(SOURCE INFORMATION begins)

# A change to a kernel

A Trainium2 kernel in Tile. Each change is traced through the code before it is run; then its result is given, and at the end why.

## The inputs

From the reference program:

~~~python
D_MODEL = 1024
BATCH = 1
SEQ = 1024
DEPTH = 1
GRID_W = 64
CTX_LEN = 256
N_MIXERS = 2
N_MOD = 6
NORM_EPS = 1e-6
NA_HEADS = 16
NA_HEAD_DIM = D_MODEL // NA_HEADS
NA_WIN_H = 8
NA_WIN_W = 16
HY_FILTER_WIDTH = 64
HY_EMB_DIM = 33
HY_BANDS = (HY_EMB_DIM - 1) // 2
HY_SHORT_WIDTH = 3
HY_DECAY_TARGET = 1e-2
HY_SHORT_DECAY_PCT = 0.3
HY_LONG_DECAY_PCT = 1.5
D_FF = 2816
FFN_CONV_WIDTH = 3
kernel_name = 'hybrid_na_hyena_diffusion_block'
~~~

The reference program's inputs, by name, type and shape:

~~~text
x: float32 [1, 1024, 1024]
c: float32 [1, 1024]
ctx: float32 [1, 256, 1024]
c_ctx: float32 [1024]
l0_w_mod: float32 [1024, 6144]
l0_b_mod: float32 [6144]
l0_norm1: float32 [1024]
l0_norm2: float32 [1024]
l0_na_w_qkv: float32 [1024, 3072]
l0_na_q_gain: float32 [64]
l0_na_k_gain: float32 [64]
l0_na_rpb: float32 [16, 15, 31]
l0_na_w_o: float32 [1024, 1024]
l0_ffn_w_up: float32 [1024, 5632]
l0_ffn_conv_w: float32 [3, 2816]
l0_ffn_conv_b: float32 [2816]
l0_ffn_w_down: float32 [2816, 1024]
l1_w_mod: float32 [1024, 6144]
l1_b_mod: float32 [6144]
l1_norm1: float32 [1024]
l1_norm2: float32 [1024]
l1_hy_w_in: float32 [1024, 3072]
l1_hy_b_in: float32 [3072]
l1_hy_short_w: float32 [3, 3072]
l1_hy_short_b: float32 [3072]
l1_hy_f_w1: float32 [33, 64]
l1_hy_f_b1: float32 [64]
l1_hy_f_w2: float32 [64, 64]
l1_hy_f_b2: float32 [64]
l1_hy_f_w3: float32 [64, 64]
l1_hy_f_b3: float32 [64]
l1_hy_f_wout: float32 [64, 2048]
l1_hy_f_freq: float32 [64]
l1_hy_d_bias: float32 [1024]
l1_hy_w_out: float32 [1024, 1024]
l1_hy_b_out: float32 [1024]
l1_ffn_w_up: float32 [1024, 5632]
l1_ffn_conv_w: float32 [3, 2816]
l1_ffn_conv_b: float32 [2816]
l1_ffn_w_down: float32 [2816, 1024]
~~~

(SOURCE INFORMATION ends)

> TASK BRIEF
Give an exact copy of the lines above, from the top of the records to the line that contains "l1_hy_f_b3: float32 [64]", taking in both ends.

> OUTPUT FOR THIS TASK
# A change to a kernel

A Trainium2 kernel in Tile. Each change is traced through the code before it is run; then its result is given, and at the end why.

## The inputs

From the reference program:

~~~python
D_MODEL = 1024
BATCH = 1
SEQ = 1024
DEPTH = 1
GRID_W = 64
CTX_LEN = 256
N_MIXERS = 2
N_MOD = 6
NORM_EPS = 1e-6
NA_HEADS = 16
NA_HEAD_DIM = D_MODEL // NA_HEADS
NA_WIN_H = 8
NA_WIN_W = 16
HY_FILTER_WIDTH = 64
HY_EMB_DIM = 33
HY_BANDS = (HY_EMB_DIM - 1) // 2
HY_SHORT_WIDTH = 3
HY_DECAY_TARGET = 1e-2
HY_SHORT_DECAY_PCT = 0.3
HY_LONG_DECAY_PCT = 1.5
D_FF = 2816
FFN_CONV_WIDTH = 3
kernel_name = 'hybrid_na_hyena_diffusion_block'
~~~

The reference program's inputs, by name, type and shape:

~~~text
x: float32 [1, 1024, 1024]
c: float32 [1, 1024]
ctx: float32 [1, 256, 1024]
c_ctx: float32 [1024]
l0_w_mod: float32 [1024, 6144]
l0_b_mod: float32 [6144]
l0_norm1: float32 [1024]
l0_norm2: float32 [1024]
l0_na_w_qkv: float32 [1024, 3072]
l0_na_q_gain: float32 [64]
l0_na_k_gain: float32 [64]
l0_na_rpb: float32 [16, 15, 31]
l0_na_w_o: float32 [1024, 1024]
l0_ffn_w_up: float32 [1024, 5632]
l0_ffn_conv_w: float32 [3, 2816]
l0_ffn_conv_b: float32 [2816]
l0_ffn_w_down: float32 [2816, 1024]
l1_w_mod: float32 [1024, 6144]
l1_b_mod: float32 [6144]
l1_norm1: float32 [1024]
l1_norm2: float32 [1024]
l1_hy_w_in: float32 [1024, 3072]
l1_hy_b_in: float32 [3072]
l1_hy_short_w: float32 [3, 3072]
l1_hy_short_b: float32 [3072]
l1_hy_f_w1: float32 [33, 64]
l1_hy_f_b1: float32 [64]
l1_hy_f_w2: float32 [64, 64]
l1_hy_f_b2: float32 [64]
l1_hy_f_w3: float32 [64, 64]
l1_hy_f_b3: float32 [64]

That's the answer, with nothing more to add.